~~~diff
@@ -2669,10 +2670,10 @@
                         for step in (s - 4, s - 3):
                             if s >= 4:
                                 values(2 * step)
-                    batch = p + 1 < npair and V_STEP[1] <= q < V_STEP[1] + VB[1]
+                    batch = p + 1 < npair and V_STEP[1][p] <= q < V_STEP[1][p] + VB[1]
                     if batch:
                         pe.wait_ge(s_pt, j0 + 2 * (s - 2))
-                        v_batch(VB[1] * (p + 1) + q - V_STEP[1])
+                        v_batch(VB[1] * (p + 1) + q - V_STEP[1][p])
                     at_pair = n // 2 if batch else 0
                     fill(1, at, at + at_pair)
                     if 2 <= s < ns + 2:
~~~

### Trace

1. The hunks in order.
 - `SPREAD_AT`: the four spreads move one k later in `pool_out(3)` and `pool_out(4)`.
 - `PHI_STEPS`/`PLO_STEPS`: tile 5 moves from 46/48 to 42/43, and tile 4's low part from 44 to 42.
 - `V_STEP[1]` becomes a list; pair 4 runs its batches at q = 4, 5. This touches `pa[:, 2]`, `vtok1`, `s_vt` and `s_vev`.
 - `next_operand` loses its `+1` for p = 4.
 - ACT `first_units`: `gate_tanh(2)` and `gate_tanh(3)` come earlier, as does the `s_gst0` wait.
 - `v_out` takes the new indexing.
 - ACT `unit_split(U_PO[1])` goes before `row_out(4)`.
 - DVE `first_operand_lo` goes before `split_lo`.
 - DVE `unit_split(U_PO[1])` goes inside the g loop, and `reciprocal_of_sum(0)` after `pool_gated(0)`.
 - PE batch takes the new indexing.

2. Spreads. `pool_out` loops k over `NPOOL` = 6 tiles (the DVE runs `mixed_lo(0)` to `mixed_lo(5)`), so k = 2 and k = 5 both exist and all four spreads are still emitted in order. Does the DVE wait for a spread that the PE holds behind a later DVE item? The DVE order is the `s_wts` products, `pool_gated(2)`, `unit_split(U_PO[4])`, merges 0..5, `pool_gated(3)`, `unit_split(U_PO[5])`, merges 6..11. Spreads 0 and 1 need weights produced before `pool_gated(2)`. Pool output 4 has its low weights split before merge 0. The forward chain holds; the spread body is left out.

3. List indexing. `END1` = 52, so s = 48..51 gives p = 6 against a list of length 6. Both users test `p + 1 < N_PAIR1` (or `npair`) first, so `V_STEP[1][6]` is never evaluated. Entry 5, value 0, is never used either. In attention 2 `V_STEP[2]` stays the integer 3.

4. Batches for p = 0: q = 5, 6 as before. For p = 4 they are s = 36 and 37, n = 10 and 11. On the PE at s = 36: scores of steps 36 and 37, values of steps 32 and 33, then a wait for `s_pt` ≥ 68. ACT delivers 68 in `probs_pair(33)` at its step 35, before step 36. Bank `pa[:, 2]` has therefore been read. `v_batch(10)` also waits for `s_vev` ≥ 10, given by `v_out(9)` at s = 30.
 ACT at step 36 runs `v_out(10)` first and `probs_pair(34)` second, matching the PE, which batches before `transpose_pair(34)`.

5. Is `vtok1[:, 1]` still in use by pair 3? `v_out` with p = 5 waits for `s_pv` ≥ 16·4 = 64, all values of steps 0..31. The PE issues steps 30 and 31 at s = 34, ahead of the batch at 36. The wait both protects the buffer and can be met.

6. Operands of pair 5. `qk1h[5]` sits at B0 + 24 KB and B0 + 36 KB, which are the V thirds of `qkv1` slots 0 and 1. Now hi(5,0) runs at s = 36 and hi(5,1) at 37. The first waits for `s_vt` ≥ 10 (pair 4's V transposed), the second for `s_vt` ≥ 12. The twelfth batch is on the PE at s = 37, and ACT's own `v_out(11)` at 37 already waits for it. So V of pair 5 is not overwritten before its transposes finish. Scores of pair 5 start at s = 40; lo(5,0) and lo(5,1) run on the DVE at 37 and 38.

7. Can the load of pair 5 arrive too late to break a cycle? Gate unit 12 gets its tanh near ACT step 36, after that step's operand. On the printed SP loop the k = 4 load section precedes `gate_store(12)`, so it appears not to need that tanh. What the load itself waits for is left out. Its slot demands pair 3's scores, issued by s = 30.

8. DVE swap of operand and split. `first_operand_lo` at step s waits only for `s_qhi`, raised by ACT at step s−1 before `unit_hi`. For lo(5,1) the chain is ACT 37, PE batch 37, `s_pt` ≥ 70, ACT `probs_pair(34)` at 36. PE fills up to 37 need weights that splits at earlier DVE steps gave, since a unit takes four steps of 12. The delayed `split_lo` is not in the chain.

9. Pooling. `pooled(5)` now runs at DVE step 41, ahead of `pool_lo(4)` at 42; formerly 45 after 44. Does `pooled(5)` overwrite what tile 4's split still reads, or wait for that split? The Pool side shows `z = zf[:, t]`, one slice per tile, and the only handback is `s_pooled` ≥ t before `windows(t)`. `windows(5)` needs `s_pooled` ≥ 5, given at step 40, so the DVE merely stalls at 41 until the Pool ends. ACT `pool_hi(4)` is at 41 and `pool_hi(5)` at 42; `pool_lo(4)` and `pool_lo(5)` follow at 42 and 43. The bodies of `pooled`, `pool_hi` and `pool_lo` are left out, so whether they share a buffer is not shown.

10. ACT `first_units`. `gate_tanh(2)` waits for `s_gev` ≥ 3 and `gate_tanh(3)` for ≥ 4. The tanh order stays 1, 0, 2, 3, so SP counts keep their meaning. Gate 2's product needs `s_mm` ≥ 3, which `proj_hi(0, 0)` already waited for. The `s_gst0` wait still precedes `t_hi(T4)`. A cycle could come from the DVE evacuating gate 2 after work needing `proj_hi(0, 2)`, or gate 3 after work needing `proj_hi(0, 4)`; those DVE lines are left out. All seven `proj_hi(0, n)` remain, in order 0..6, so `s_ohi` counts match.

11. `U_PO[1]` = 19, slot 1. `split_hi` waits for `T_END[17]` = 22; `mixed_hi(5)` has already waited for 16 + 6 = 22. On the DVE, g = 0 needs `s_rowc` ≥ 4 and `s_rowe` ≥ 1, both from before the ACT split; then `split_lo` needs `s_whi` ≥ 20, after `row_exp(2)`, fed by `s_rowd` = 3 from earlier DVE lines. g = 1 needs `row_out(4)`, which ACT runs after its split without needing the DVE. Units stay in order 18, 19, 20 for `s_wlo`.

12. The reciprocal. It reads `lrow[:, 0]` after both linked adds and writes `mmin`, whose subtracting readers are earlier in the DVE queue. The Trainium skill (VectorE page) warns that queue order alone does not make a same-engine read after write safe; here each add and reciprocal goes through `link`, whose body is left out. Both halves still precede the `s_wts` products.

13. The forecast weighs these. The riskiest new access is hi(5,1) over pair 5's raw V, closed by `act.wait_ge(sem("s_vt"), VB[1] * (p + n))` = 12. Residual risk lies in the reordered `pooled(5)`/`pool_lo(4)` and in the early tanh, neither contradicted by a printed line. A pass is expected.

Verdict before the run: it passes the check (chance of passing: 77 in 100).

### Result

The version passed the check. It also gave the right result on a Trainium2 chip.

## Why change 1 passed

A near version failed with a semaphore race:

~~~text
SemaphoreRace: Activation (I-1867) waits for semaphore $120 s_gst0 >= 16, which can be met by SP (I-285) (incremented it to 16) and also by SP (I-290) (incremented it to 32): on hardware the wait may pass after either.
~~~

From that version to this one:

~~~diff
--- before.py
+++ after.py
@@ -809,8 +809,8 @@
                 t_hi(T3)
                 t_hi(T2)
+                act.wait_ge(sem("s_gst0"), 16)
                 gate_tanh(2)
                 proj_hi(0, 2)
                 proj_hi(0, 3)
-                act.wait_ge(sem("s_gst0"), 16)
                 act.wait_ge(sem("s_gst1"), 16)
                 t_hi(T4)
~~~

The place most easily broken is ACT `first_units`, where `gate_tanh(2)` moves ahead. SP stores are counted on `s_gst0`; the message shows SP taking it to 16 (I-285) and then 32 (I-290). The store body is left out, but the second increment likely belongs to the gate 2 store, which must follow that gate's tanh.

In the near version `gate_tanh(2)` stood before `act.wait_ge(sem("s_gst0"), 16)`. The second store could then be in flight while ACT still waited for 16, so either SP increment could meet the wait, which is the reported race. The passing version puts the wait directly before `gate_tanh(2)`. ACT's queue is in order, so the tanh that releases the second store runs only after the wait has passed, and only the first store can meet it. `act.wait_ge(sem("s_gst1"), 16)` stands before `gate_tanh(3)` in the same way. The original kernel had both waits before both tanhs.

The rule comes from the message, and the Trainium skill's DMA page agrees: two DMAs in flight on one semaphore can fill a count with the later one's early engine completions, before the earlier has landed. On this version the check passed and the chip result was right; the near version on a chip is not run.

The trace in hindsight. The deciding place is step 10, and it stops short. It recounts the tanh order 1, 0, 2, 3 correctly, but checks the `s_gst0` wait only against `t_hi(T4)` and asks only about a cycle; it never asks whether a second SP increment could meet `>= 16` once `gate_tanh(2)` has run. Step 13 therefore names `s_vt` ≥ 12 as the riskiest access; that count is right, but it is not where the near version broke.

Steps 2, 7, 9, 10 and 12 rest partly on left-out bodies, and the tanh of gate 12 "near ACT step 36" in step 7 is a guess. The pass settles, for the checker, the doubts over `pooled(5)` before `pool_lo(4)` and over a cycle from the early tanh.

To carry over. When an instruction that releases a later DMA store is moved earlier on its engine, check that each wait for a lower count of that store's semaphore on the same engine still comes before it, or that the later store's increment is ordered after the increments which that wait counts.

→ **Work request**:
Which lines in the data above hold the string "takes"? Show each one.

→ **Solution to this task**:
 - `v_out` takes the new indexing.
 - PE batch takes the new indexing.
8. DVE swap of operand and split. `first_operand_lo` at step s waits only for `s_qhi`, raised by ACT at step s−1 before `unit_hi`. For lo(5,1) the chain is ACT 37, PE batch 37, `s_pt` ≥ 70, ACT `probs_pair(34)` at 36. PE fills up to 37 need weights that splits at earlier DVE steps gave, since a unit takes four steps of 12. The delayed `split_lo` is not in the chain.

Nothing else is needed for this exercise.